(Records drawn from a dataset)
========
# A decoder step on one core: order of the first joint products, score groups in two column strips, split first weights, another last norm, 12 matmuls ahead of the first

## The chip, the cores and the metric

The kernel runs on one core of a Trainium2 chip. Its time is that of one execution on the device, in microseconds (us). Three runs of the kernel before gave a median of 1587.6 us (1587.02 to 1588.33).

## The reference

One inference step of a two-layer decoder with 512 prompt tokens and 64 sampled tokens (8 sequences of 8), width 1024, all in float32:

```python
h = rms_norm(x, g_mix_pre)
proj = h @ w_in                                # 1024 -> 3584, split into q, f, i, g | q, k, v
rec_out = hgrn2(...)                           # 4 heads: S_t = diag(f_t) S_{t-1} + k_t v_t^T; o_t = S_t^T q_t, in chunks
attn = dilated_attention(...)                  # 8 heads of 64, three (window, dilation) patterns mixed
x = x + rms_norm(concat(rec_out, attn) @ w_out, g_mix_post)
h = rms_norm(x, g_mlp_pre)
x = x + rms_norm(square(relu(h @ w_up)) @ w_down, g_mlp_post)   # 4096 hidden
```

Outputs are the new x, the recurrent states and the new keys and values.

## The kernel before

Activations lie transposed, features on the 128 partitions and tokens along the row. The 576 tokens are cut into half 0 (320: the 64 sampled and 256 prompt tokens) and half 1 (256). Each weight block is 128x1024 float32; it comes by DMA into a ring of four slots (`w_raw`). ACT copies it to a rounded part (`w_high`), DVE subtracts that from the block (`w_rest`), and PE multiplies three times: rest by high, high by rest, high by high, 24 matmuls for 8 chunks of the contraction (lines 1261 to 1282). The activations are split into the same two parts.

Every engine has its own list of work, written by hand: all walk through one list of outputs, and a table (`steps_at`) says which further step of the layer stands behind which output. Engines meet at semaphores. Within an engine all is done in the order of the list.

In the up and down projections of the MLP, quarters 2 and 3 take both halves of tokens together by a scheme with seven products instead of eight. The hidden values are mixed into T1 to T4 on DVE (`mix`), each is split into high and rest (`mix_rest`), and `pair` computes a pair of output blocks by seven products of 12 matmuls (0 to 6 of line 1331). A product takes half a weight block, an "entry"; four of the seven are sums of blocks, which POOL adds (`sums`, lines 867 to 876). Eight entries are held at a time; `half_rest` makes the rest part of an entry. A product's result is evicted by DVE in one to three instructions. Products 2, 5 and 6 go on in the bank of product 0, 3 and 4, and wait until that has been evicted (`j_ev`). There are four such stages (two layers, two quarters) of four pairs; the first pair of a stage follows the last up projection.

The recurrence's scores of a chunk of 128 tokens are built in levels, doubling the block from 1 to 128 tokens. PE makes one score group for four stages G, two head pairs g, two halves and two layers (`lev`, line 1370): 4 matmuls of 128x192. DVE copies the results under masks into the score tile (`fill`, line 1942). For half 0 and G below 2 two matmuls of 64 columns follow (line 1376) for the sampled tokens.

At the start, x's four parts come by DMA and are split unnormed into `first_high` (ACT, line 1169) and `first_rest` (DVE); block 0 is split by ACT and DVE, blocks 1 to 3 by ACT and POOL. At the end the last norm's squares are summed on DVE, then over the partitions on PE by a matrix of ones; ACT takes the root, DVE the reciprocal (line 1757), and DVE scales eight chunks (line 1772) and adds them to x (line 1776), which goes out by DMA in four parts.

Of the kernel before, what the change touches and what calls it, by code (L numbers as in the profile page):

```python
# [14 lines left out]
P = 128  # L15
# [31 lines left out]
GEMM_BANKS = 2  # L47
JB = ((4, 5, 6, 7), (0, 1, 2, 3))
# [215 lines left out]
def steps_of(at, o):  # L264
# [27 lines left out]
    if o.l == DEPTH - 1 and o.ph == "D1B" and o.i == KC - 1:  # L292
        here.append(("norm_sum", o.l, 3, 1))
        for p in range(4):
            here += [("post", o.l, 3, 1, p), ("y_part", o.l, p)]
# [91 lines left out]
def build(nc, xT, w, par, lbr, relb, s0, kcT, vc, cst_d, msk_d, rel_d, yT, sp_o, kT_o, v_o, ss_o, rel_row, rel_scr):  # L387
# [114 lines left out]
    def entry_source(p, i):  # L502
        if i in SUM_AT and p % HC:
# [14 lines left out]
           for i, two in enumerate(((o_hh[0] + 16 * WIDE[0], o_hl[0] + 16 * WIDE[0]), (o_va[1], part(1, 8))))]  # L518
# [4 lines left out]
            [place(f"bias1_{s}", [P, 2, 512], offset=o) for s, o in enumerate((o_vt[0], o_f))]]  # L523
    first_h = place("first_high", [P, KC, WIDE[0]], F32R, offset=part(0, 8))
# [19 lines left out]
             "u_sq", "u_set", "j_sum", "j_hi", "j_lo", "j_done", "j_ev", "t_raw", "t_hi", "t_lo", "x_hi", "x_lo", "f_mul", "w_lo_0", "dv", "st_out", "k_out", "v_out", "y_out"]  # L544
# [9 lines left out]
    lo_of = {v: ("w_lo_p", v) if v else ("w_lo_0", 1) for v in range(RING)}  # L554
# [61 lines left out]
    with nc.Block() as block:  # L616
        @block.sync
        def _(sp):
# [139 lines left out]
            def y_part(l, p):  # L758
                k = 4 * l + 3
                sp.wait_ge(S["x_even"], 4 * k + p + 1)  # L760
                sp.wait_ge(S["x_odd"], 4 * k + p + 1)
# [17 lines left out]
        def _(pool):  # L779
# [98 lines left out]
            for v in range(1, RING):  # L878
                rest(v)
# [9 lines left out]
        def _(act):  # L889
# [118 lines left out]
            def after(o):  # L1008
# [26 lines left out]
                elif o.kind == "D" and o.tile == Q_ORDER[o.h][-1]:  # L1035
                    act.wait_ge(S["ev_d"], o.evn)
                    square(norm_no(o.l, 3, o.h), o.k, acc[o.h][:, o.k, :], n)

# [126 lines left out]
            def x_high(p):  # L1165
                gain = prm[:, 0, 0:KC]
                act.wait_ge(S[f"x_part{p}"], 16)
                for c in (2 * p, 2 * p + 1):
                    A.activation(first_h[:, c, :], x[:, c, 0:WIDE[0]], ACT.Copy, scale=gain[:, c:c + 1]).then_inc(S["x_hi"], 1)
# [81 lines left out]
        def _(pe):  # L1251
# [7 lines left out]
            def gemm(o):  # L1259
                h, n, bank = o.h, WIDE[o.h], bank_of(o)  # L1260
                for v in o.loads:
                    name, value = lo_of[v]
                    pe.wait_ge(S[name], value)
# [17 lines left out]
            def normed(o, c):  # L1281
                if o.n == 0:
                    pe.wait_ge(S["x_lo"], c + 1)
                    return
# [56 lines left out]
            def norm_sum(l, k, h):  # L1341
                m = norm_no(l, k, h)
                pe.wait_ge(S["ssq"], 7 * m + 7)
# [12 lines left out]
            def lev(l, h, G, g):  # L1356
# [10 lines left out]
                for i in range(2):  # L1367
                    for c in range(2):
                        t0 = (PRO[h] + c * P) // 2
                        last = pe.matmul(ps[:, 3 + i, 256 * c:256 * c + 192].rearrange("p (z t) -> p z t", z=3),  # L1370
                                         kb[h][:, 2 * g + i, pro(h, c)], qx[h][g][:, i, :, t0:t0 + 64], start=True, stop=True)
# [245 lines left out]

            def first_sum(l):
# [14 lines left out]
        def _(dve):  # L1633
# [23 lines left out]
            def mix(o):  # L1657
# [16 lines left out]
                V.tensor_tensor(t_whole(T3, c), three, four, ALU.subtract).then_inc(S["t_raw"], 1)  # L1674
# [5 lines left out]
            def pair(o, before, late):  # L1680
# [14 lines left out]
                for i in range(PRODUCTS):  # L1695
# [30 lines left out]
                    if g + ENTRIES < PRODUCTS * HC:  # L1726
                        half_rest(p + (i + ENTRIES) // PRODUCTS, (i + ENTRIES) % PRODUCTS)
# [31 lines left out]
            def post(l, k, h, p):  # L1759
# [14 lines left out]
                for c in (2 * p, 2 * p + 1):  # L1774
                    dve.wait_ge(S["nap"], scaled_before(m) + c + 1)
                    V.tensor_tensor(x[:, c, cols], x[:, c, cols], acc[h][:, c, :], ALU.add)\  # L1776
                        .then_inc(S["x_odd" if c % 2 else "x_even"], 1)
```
========
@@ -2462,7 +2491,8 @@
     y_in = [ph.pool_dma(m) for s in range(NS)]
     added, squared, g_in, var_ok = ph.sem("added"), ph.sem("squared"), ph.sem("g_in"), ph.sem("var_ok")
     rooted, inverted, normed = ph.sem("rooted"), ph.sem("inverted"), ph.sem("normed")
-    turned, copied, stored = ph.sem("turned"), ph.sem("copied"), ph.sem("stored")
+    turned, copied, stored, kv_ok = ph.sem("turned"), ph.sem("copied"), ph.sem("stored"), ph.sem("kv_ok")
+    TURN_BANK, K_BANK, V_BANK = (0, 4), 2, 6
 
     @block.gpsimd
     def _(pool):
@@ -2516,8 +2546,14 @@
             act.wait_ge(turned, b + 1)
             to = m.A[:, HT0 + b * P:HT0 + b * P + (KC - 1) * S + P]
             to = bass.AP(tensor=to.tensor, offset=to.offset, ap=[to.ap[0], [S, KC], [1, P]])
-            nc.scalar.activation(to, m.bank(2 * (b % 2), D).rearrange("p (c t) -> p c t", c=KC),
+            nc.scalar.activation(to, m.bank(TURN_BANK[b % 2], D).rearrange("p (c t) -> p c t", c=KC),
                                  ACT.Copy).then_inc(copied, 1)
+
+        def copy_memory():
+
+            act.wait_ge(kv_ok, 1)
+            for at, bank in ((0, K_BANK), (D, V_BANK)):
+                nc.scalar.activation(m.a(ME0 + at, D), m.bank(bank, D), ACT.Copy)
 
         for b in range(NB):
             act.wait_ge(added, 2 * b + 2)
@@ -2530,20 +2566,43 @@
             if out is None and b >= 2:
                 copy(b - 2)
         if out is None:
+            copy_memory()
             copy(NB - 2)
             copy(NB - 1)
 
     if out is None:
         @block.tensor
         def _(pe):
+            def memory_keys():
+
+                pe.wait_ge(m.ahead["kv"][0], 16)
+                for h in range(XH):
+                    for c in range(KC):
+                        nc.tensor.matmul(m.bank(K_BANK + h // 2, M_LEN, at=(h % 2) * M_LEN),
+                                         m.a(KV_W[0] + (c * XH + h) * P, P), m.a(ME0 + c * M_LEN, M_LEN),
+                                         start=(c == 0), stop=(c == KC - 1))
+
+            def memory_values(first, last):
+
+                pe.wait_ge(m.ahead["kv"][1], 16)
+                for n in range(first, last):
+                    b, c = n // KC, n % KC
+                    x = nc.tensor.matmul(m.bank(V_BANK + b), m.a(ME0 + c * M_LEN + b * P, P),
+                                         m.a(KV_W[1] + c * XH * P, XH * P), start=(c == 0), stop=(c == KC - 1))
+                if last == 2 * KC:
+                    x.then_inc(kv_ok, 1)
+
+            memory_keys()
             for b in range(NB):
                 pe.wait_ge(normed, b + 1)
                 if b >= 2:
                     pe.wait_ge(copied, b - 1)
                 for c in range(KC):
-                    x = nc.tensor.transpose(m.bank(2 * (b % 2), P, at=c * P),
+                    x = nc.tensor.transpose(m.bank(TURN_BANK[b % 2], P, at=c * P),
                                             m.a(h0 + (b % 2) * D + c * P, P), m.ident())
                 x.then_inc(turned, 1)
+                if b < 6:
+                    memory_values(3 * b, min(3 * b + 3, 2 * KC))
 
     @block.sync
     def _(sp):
========
Your instructions –
What lines in the entries above hold "added"? Copy every one.

Result of the exercise –
     added, squared, g_in, var_ok = ph.sem("added"), ph.sem("squared"), ph.sem("g_in"), ph.sem("var_ok")
             act.wait_ge(added, 2 * b + 2)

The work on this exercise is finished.